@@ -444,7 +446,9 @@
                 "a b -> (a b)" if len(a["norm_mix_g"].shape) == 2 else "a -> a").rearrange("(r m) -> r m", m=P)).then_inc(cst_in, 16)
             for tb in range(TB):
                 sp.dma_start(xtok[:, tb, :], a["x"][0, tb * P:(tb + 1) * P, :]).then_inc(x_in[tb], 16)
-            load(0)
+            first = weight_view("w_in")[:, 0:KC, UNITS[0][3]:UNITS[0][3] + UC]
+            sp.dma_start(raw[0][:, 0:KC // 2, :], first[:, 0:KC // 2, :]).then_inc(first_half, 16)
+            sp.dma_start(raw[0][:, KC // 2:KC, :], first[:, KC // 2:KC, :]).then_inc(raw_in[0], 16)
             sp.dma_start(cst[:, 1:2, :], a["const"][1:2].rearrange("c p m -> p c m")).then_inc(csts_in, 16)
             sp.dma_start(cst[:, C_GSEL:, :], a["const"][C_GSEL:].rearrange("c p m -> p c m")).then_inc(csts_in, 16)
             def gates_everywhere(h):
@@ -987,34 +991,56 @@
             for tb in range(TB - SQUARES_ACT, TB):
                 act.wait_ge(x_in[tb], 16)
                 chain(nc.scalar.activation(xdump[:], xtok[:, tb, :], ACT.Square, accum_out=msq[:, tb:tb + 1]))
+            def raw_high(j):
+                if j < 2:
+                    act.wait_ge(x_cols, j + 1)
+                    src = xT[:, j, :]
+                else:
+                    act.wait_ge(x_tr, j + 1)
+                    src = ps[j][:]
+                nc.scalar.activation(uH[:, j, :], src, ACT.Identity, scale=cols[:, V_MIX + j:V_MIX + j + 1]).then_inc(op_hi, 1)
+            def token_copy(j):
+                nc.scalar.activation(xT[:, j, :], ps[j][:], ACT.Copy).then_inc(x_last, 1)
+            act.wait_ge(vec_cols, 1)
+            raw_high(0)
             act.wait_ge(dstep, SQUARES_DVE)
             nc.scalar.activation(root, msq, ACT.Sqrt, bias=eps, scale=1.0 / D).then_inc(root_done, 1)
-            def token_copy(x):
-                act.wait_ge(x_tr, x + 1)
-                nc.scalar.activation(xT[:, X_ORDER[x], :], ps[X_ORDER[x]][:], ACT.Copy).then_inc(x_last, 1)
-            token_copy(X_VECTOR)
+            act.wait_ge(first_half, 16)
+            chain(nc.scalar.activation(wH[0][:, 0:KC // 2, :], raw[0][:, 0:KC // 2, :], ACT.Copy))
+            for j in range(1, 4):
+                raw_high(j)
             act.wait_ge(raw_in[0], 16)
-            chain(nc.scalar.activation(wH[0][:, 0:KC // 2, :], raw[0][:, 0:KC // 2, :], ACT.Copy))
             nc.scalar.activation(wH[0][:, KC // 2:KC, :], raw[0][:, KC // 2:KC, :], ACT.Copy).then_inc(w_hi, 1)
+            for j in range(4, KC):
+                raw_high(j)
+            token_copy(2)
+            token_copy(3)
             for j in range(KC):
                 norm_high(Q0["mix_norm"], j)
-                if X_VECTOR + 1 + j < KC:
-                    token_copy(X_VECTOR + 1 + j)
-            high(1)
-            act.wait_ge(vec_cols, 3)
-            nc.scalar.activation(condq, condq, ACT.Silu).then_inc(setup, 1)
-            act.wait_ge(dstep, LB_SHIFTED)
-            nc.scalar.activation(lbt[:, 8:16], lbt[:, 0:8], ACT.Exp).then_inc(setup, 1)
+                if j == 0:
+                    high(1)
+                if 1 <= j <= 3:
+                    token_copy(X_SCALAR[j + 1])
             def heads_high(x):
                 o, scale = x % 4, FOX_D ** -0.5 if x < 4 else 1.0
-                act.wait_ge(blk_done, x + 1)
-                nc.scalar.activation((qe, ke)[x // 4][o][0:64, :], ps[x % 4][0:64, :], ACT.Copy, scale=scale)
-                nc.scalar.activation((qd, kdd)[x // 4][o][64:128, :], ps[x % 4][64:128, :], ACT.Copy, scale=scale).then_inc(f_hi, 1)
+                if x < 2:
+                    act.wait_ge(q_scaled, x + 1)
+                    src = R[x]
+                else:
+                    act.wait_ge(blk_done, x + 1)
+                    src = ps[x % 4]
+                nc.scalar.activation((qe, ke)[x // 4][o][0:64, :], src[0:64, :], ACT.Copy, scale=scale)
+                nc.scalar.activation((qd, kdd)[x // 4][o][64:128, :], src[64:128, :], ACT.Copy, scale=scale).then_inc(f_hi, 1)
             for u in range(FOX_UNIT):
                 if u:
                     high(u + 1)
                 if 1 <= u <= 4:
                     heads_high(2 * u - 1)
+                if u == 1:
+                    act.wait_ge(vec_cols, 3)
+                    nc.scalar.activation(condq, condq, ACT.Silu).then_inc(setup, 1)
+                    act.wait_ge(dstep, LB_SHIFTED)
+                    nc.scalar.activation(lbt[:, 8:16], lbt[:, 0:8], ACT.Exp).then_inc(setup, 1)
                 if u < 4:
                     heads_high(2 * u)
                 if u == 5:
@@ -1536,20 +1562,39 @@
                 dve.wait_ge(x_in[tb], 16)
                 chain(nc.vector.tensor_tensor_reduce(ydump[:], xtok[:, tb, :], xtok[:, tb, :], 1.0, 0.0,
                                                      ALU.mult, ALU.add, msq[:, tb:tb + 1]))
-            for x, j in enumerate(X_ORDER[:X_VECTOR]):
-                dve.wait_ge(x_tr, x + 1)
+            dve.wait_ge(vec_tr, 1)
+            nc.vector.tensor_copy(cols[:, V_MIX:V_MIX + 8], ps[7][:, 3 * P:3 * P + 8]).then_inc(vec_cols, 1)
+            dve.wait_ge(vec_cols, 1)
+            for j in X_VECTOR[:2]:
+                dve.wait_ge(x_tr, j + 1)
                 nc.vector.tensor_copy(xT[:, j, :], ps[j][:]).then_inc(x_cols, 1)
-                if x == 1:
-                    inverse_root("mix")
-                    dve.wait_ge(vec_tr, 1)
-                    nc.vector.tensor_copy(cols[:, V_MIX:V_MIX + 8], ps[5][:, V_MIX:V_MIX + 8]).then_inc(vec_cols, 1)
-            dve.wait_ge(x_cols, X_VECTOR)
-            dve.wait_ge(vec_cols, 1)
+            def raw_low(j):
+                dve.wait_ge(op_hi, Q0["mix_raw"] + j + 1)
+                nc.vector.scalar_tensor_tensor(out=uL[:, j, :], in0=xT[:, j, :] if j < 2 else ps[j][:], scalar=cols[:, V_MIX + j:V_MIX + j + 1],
________________________
WHAT YOU NEED TO DO
Copy back the listing above exactly, but only from the line with "UNITS[0][3]:UNITS[0][3] + UC]" through the line with "accum_out=msq[:, tb:tb + 1]))", both ends included.

RESULT BELOW
+            first = weight_view("w_in")[:, 0:KC, UNITS[0][3]:UNITS[0][3] + UC]
+            sp.dma_start(raw[0][:, 0:KC // 2, :], first[:, 0:KC // 2, :]).then_inc(first_half, 16)
+            sp.dma_start(raw[0][:, KC // 2:KC, :], first[:, KC // 2:KC, :]).then_inc(raw_in[0], 16)
             sp.dma_start(cst[:, 1:2, :], a["const"][1:2].rearrange("c p m -> p c m")).then_inc(csts_in, 16)
             sp.dma_start(cst[:, C_GSEL:, :], a["const"][C_GSEL:].rearrange("c p m -> p c m")).then_inc(csts_in, 16)
             def gates_everywhere(h):
@@ -987,34 +991,56 @@
             for tb in range(TB - SQUARES_ACT, TB):
                 act.wait_ge(x_in[tb], 16)
                 chain(nc.scalar.activation(xdump[:], xtok[:, tb, :], ACT.Square, accum_out=msq[:, tb:tb + 1]))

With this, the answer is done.